■ WHAT YOU HAVE TO DO: Please output exactly the part of the records below that opens with the line containing "- The overflow" and closes with the line containing "- The output shrinks from 640 rows to 512.", both lines included, and nothing else.

■ AVAILABLE DATA:
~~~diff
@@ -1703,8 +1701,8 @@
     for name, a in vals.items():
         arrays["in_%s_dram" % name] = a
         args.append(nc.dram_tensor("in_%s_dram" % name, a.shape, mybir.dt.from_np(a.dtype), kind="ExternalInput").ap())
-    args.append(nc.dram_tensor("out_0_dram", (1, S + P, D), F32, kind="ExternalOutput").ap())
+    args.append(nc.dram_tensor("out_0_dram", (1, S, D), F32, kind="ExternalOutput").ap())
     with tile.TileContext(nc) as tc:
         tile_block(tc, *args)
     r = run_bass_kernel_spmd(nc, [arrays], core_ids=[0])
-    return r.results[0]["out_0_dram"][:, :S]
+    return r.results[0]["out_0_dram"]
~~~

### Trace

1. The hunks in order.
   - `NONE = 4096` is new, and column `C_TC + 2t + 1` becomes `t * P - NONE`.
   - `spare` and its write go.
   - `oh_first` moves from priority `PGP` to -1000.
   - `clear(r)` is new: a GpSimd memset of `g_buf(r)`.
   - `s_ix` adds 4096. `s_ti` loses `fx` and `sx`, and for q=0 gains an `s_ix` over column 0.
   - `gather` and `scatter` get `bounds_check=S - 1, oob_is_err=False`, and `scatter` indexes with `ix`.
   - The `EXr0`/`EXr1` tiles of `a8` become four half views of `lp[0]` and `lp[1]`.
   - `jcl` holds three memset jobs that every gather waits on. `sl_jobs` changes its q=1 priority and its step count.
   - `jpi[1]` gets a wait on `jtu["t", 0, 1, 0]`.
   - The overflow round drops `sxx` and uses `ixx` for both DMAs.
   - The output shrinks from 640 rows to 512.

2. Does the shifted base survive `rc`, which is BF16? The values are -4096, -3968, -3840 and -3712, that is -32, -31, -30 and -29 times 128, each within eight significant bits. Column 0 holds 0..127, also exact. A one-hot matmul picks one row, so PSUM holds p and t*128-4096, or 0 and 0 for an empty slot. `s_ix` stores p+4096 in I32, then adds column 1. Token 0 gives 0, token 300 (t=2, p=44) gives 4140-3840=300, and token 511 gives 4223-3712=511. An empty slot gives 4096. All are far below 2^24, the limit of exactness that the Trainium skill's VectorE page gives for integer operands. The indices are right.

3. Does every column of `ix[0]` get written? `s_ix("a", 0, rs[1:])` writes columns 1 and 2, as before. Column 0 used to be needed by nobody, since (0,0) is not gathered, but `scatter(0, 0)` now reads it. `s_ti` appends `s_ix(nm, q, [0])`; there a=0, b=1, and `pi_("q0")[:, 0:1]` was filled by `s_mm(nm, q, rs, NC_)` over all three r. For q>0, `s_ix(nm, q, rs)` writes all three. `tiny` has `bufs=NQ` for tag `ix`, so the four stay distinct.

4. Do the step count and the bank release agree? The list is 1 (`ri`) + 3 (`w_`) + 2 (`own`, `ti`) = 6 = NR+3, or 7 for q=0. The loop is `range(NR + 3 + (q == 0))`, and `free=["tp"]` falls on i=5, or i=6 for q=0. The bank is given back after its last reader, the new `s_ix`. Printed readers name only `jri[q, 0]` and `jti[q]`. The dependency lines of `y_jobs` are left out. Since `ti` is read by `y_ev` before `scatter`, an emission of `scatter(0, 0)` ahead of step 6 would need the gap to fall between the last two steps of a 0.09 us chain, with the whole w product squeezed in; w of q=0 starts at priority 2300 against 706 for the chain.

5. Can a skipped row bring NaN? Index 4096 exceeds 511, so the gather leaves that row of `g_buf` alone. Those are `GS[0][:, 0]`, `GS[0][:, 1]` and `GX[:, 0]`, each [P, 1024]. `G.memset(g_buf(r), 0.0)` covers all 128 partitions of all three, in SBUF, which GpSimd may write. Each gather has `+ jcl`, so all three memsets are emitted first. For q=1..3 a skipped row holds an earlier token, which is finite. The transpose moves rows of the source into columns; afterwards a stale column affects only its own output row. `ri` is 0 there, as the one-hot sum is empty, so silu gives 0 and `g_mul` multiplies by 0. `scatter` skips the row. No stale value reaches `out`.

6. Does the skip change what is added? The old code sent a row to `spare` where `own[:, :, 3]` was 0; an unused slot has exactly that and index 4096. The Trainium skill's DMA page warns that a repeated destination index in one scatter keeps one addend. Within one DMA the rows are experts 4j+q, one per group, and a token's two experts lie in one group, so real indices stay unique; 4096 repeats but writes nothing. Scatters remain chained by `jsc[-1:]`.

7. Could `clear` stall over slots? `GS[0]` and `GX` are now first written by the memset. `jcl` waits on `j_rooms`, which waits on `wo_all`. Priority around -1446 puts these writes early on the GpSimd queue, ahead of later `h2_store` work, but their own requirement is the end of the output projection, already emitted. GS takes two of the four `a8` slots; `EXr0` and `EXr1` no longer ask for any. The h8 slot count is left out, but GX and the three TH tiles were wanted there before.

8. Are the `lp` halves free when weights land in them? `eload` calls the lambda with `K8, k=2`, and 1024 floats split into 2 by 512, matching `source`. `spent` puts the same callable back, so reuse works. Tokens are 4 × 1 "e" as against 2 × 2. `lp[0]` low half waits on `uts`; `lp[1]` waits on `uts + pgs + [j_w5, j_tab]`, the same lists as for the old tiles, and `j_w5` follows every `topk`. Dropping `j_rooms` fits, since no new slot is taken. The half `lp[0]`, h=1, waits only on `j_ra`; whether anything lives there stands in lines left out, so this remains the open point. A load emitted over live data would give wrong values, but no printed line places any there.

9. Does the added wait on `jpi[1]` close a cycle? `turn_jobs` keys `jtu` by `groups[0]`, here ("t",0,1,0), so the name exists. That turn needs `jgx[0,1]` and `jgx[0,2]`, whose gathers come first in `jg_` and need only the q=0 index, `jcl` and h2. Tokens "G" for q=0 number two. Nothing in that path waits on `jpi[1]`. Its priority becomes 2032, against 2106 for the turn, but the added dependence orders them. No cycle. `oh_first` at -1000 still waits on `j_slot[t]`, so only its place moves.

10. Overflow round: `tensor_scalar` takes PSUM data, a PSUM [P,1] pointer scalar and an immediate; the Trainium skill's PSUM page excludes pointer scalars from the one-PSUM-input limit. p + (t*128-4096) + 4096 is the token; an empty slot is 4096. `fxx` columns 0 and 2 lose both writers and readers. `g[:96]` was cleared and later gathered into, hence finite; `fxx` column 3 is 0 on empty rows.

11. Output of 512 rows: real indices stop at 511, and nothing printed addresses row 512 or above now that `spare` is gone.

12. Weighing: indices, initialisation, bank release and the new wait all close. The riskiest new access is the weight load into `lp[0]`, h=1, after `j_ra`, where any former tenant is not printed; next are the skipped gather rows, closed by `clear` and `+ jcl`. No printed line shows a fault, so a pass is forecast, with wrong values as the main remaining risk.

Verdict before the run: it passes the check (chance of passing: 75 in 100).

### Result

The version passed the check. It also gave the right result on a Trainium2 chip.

■ RESULT OF THIS EXERCISE:
   - The overflow round drops `sxx` and uses `ixx` for both DMAs.
   - The output shrinks from 640 rows to 512.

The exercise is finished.